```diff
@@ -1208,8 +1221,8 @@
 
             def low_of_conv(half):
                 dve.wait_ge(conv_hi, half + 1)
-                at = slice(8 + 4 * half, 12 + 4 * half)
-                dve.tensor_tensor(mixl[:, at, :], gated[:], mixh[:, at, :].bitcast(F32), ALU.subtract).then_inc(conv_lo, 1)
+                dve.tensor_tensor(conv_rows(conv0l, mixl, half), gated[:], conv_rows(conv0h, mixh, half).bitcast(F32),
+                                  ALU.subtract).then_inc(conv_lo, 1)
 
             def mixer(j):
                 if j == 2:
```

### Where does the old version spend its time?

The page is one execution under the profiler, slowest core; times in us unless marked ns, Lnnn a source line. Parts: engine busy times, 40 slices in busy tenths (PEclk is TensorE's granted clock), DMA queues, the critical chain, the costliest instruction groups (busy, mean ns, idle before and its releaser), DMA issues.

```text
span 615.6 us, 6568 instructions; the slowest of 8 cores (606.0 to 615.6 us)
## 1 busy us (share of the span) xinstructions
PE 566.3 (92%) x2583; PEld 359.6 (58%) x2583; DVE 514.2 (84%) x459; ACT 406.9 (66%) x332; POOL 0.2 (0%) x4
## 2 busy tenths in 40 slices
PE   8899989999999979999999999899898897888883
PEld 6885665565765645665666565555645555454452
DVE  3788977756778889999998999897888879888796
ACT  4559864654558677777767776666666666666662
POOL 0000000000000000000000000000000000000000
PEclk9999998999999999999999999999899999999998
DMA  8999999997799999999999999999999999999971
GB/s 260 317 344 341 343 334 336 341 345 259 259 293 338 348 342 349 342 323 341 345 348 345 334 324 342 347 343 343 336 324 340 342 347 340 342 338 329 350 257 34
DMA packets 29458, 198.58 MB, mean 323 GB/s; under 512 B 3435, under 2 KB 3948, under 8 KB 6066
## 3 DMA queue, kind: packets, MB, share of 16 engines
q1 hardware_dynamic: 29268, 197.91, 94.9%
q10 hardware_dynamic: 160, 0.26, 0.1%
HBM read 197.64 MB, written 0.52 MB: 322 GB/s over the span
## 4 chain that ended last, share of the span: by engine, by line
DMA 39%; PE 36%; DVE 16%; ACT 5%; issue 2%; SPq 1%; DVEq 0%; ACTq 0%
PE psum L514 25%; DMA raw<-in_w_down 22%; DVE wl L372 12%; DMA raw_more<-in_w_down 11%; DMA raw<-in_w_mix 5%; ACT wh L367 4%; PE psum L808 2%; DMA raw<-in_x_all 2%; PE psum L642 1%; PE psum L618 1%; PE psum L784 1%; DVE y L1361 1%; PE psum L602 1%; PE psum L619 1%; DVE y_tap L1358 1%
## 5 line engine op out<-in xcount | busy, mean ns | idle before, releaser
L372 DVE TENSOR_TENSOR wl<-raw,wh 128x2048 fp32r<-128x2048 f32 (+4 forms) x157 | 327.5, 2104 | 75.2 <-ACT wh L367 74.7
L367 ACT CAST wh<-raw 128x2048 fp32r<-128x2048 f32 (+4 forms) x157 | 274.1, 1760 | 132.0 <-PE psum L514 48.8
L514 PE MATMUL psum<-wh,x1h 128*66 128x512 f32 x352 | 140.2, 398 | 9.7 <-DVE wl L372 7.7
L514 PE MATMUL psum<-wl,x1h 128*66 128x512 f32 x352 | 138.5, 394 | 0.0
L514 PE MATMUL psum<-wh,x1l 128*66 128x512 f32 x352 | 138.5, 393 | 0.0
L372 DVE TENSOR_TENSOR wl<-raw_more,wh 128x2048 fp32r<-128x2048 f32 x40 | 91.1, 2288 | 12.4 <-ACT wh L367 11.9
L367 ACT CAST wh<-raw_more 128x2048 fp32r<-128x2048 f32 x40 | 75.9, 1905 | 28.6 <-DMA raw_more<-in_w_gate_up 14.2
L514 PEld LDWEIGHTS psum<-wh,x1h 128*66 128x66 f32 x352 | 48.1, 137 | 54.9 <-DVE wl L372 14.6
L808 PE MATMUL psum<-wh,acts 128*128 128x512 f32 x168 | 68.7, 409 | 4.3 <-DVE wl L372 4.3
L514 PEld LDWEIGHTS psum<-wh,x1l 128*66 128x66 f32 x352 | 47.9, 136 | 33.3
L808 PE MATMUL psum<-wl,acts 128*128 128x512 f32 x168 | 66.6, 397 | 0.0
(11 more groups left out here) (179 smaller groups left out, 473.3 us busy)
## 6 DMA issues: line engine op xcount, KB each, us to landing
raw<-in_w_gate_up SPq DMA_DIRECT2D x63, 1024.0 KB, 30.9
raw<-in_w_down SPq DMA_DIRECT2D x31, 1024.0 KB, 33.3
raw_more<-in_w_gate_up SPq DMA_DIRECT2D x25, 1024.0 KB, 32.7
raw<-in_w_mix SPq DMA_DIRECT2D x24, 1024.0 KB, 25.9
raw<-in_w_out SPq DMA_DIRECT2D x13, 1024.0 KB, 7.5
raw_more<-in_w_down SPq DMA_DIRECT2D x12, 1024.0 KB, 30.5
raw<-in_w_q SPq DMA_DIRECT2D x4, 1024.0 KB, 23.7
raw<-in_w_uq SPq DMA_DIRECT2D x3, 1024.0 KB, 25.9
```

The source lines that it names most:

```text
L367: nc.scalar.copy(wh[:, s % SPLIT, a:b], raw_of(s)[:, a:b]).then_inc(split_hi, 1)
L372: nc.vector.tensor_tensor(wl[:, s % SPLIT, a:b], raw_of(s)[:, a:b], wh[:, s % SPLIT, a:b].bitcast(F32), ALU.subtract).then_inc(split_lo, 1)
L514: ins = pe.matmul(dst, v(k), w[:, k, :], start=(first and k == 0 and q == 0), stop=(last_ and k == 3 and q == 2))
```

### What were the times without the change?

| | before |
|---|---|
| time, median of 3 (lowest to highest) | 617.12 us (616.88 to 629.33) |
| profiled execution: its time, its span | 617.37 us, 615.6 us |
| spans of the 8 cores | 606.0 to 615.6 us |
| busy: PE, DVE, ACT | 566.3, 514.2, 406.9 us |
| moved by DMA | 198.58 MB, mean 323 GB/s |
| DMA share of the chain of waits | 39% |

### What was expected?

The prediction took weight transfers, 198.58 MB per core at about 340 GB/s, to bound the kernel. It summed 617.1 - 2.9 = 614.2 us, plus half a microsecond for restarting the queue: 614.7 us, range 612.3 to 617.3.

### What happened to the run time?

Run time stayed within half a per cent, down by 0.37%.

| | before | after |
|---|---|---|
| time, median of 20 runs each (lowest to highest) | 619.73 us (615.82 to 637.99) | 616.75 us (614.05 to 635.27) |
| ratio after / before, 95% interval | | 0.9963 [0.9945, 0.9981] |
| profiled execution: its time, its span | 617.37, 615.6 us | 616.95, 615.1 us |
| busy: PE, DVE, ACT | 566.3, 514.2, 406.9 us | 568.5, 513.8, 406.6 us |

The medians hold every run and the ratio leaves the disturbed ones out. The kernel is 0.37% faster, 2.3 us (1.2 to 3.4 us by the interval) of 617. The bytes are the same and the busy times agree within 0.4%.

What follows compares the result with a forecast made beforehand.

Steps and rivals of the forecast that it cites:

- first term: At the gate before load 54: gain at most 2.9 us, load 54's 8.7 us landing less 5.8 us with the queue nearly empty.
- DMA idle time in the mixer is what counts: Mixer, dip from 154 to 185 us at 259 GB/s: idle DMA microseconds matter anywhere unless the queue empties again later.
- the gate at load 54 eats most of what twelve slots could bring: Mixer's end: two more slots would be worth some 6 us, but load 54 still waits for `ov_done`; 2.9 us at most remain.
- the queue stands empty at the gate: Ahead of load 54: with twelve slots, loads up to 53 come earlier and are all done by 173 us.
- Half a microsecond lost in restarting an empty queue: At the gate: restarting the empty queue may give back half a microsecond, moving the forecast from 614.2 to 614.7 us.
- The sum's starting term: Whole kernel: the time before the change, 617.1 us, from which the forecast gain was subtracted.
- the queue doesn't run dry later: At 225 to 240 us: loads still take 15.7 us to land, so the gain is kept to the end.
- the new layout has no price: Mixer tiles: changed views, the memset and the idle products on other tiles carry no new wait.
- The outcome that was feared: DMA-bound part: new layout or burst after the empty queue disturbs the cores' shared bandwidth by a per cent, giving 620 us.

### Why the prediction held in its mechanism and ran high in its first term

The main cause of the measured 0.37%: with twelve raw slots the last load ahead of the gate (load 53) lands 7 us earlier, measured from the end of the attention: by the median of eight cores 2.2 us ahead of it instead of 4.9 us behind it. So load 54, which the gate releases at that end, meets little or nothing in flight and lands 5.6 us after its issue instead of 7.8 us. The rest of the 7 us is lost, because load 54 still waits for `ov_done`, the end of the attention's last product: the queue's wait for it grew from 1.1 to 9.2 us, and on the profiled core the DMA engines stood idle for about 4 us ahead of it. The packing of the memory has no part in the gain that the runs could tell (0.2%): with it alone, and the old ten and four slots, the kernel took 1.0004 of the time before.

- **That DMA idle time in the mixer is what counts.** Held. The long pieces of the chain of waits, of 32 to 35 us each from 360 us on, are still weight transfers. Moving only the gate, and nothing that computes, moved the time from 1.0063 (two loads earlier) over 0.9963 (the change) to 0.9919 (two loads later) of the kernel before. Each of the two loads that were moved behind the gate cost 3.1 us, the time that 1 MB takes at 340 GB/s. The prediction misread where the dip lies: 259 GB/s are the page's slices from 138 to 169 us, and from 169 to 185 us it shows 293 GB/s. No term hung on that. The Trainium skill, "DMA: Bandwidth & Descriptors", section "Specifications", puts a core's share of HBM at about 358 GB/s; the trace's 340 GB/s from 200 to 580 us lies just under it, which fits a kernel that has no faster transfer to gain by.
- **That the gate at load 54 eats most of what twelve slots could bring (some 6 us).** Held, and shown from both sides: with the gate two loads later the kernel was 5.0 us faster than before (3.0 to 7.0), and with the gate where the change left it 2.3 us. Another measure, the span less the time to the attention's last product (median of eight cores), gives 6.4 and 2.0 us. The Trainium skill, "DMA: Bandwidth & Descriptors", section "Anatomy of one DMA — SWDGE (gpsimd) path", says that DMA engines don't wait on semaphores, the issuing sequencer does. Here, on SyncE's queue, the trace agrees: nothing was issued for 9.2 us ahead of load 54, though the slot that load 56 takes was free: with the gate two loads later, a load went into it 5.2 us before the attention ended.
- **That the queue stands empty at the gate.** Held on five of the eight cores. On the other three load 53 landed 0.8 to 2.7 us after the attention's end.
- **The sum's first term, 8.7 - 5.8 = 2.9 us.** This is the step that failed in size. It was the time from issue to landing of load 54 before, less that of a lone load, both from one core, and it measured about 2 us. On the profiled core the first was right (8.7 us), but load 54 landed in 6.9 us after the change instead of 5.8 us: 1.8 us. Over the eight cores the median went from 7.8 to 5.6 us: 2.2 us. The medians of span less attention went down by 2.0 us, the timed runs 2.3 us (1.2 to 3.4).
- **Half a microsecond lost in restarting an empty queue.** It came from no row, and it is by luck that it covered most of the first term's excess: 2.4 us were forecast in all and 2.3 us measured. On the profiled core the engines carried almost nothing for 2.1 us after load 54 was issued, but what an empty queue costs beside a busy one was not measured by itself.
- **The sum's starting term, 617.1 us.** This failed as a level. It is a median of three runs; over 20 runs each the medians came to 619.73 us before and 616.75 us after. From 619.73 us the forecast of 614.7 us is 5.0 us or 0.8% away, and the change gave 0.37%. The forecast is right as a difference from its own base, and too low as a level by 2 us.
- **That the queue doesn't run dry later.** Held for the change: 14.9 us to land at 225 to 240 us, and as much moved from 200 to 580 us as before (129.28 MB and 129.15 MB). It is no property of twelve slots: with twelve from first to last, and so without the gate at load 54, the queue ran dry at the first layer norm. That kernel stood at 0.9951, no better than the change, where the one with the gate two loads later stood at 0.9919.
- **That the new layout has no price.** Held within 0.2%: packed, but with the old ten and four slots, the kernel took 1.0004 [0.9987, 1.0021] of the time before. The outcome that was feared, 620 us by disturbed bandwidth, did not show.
##########
WHAT YOU NEED TO DO »
Report how many lines in the listing above include the word "PEld". Give nothing but the number.

ANSWER BELOW »
4